*** Opening Dataset excerpts ***

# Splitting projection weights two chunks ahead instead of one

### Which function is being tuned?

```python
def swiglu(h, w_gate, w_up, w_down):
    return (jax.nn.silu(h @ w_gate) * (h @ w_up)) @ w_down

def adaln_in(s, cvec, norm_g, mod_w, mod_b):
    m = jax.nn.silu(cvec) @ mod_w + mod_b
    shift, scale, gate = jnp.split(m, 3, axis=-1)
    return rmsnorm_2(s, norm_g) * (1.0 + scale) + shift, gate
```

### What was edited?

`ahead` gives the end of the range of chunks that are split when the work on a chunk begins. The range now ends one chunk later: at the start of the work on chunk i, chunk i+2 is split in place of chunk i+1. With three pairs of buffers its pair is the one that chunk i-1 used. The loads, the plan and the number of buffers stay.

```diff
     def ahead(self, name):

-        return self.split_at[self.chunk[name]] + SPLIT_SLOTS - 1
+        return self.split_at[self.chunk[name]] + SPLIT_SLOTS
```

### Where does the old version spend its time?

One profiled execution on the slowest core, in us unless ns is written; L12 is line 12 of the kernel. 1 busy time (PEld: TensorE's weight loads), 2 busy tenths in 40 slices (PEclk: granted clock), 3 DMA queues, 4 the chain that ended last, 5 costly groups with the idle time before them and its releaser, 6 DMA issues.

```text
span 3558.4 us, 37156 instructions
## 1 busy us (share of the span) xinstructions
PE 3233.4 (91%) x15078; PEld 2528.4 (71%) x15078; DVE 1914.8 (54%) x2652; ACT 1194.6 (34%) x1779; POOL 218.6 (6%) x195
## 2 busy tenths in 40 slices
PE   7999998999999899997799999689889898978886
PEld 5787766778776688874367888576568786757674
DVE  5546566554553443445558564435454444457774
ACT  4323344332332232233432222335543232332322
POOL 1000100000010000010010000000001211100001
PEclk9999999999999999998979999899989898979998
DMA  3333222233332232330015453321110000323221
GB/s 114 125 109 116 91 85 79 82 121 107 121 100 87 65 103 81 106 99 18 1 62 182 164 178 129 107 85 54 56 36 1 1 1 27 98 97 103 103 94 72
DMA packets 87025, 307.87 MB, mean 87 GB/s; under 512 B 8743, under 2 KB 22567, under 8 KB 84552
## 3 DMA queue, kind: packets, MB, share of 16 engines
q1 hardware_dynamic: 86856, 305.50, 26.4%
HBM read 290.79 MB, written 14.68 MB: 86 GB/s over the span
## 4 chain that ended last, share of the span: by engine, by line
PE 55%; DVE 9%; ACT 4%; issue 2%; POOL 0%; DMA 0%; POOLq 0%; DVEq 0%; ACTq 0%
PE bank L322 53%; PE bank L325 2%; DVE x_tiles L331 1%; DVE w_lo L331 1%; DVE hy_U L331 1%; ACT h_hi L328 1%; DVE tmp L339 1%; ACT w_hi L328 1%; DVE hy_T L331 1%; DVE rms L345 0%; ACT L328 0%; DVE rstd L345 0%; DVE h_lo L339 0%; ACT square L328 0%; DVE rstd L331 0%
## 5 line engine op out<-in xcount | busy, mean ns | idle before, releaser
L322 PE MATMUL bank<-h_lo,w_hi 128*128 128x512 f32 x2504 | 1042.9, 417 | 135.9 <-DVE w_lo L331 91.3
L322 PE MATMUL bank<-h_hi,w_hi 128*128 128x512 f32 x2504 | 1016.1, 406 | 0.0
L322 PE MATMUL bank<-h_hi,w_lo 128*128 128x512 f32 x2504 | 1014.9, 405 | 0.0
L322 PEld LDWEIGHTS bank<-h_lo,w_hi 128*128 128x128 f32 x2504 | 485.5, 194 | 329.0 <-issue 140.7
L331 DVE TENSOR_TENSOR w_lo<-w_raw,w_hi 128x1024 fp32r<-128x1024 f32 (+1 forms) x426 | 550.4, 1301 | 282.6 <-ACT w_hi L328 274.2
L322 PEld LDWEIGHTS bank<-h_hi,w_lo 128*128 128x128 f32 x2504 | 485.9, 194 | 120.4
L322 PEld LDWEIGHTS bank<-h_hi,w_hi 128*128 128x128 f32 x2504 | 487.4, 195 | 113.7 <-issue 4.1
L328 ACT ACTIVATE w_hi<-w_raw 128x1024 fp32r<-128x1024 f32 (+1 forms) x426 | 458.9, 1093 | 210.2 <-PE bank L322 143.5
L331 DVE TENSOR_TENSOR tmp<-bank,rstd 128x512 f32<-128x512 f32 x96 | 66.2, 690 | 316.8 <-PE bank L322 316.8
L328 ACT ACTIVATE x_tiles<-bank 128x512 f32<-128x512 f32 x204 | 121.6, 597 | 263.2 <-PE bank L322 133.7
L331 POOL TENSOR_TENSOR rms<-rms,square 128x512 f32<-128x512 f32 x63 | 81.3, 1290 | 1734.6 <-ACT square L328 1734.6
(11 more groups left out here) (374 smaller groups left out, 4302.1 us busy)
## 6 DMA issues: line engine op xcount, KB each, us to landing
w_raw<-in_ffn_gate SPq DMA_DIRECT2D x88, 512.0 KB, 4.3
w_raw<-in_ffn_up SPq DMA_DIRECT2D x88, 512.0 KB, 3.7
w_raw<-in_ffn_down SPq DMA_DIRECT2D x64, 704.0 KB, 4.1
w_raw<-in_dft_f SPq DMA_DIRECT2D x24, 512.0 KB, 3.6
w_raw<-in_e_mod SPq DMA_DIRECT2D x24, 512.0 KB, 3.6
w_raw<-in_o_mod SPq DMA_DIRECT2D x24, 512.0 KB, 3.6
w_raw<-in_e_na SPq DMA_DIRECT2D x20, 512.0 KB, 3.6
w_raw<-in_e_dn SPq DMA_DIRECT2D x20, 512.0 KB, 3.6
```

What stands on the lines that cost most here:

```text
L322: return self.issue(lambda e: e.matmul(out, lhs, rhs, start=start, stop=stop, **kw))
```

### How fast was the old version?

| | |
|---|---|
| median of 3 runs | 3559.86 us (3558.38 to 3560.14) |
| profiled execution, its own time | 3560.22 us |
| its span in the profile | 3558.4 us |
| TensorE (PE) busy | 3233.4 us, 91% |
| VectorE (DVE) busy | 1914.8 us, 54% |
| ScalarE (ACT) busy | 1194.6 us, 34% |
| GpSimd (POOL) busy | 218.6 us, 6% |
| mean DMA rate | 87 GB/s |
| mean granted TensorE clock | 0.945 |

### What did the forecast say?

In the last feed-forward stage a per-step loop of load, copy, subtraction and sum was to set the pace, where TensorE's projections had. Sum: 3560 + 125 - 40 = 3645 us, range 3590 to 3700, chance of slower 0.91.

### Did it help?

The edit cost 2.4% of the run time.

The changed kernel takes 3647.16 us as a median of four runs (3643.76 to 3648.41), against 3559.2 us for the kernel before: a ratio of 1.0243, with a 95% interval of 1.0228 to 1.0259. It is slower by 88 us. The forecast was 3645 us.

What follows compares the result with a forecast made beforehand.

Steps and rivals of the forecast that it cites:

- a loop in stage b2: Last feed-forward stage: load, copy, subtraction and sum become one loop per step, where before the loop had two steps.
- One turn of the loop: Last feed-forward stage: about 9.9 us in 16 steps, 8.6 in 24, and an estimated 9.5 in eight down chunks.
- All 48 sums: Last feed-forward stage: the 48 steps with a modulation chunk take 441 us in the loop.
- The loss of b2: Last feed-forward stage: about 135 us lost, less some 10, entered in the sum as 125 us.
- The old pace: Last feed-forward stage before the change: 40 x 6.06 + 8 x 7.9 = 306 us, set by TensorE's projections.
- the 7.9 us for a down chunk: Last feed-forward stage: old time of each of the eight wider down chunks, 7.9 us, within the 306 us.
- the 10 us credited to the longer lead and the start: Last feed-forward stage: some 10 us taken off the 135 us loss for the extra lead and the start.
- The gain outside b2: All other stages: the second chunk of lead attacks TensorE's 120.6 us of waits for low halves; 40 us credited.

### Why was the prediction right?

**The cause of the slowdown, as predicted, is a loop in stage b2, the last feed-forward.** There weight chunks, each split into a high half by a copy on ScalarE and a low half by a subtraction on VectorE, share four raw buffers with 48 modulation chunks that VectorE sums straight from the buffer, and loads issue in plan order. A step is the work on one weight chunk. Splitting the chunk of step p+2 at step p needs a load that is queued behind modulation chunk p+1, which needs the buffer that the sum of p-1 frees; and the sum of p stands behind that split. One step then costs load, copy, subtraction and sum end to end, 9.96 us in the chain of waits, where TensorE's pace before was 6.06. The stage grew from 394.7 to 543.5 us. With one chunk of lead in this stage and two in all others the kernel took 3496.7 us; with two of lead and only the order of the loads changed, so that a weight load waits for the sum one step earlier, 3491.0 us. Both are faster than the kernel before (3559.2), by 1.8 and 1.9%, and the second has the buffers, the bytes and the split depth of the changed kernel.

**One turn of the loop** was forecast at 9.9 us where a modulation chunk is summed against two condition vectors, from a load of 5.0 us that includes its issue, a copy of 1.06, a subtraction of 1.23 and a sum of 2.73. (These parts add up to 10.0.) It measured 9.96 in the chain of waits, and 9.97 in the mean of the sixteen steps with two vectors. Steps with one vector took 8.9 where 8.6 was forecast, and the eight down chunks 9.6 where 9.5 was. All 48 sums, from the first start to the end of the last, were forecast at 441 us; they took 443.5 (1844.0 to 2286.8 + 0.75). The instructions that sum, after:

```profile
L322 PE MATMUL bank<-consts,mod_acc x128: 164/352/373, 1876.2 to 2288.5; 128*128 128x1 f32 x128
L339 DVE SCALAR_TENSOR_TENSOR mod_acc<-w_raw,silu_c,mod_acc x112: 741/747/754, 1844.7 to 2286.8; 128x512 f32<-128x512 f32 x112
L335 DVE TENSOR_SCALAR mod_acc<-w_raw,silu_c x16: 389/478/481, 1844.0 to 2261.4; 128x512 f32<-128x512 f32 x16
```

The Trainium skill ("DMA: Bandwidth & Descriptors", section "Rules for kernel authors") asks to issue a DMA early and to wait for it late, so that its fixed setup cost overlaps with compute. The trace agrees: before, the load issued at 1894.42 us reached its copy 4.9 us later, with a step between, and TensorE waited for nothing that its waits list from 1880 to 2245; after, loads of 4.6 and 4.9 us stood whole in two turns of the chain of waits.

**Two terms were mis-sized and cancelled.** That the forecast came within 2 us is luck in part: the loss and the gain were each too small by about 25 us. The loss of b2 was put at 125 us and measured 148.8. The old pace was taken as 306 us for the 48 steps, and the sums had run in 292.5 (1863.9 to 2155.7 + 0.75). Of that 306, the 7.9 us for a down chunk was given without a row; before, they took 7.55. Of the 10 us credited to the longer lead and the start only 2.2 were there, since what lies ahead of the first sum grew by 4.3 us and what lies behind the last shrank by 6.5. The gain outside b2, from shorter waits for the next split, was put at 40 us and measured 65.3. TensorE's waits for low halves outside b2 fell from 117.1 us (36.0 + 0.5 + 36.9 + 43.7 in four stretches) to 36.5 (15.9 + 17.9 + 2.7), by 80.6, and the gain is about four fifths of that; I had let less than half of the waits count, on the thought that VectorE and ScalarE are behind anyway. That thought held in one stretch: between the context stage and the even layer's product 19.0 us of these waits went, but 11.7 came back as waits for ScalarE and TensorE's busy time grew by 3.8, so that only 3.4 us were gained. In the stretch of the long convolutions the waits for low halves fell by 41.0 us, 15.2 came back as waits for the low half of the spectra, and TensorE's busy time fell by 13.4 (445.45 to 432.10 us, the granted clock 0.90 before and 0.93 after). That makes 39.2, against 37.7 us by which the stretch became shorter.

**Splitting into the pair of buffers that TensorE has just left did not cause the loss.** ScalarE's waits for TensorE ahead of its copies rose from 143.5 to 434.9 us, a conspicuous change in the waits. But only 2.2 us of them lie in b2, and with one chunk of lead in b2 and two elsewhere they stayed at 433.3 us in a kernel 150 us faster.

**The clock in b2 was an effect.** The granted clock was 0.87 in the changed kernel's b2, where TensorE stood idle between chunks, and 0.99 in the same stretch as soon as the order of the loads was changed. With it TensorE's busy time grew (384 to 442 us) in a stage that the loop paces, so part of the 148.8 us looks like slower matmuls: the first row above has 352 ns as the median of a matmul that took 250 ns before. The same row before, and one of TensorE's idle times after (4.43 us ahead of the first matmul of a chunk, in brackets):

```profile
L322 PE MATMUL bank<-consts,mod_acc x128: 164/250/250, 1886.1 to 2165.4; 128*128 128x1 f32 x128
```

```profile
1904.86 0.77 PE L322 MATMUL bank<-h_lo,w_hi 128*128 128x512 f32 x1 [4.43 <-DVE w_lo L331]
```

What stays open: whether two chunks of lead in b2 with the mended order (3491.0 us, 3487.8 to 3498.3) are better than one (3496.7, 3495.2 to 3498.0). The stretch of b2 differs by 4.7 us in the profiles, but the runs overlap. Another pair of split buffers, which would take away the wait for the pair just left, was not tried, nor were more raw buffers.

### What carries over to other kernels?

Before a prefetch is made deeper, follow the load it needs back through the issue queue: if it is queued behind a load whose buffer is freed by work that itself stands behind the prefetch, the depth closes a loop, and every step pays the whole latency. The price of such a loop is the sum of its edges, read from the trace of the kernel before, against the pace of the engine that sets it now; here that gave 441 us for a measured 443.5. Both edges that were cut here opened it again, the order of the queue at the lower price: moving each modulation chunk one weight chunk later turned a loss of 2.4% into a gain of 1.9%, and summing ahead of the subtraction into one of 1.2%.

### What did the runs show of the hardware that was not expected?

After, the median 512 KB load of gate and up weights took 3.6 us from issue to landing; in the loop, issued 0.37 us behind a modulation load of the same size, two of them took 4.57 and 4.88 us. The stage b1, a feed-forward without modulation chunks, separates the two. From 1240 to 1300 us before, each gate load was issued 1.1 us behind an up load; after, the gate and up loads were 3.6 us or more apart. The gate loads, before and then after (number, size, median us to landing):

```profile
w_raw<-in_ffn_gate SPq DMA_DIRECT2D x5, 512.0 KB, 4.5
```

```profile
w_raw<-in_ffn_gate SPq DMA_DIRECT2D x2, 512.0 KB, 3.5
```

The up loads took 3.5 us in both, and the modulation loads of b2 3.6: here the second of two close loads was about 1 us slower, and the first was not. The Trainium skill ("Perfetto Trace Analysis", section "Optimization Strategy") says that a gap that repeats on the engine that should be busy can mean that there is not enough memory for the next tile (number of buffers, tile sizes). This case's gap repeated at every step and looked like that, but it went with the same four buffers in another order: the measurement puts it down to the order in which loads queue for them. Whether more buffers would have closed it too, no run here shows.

*** Closing Dataset excerpts ***

◆ **What this task involves**
Each line in the entries above that includes the string "square" should be extracted.

◆ **Problem solution**
PE bank L322 53%; PE bank L325 2%; DVE x_tiles L331 1%; DVE w_lo L331 1%; DVE hy_U L331 1%; ACT h_hi L328 1%; DVE tmp L339 1%; ACT w_hi L328 1%; DVE hy_T L331 1%; DVE rms L345 0%; ACT L328 0%; DVE rstd L345 0%; DVE h_lo L339 0%; ACT square L328 0%; DVE rstd L331 0%
L331 POOL TENSOR_TENSOR rms<-rms,square 128x512 f32<-128x512 f32 x63 | 81.3, 1290 | 1734.6 <-ACT square L328 1734.6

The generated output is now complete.